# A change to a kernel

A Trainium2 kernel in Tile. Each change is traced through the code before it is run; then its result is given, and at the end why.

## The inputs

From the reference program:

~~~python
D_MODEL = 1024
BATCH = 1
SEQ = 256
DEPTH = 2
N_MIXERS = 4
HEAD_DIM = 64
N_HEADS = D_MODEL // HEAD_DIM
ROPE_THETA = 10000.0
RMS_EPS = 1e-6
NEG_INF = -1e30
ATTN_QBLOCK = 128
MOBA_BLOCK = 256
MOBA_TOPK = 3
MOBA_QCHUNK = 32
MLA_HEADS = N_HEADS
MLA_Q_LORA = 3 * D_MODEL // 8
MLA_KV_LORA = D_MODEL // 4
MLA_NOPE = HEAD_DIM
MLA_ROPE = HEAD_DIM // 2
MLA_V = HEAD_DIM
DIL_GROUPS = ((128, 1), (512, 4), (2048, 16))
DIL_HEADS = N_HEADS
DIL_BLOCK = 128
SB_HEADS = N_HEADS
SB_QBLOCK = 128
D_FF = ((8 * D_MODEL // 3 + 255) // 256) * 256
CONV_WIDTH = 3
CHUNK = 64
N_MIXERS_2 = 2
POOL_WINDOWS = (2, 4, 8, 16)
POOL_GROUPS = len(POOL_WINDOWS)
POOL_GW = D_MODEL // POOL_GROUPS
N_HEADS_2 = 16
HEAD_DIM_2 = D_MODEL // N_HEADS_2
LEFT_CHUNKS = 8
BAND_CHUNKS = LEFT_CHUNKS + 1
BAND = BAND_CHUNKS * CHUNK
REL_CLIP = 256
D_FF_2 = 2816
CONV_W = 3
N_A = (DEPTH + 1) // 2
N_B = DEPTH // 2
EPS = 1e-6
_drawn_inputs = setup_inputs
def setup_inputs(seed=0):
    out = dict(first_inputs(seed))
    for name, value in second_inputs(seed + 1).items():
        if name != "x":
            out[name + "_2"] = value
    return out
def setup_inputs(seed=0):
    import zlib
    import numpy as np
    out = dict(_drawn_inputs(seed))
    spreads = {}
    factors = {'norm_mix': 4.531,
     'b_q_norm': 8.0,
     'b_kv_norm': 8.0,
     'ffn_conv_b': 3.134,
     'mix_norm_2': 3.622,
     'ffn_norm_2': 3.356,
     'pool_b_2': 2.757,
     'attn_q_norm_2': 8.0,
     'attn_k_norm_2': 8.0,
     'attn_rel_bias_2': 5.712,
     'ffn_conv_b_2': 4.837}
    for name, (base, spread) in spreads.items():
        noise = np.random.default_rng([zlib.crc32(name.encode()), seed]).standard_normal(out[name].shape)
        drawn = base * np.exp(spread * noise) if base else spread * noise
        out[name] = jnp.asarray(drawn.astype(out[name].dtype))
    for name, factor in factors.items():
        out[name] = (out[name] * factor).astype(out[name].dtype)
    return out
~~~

■ **YOUR INSTRUCTIONS**
Above are the records; print exactly the lines from the line with "SB_HEADS = N_HEADS" to the line with "LEFT_CHUNKS = 8", including both, and nothing else.

■ **COMPLETED TASK**
SB_HEADS = N_HEADS
SB_QBLOCK = 128
D_FF = ((8 * D_MODEL // 3 + 255) // 256) * 256
CONV_WIDTH = 3
CHUNK = 64
N_MIXERS_2 = 2
POOL_WINDOWS = (2, 4, 8, 16)
POOL_GROUPS = len(POOL_WINDOWS)
POOL_GW = D_MODEL // POOL_GROUPS
N_HEADS_2 = 16
HEAD_DIM_2 = D_MODEL // N_HEADS_2
LEFT_CHUNKS = 8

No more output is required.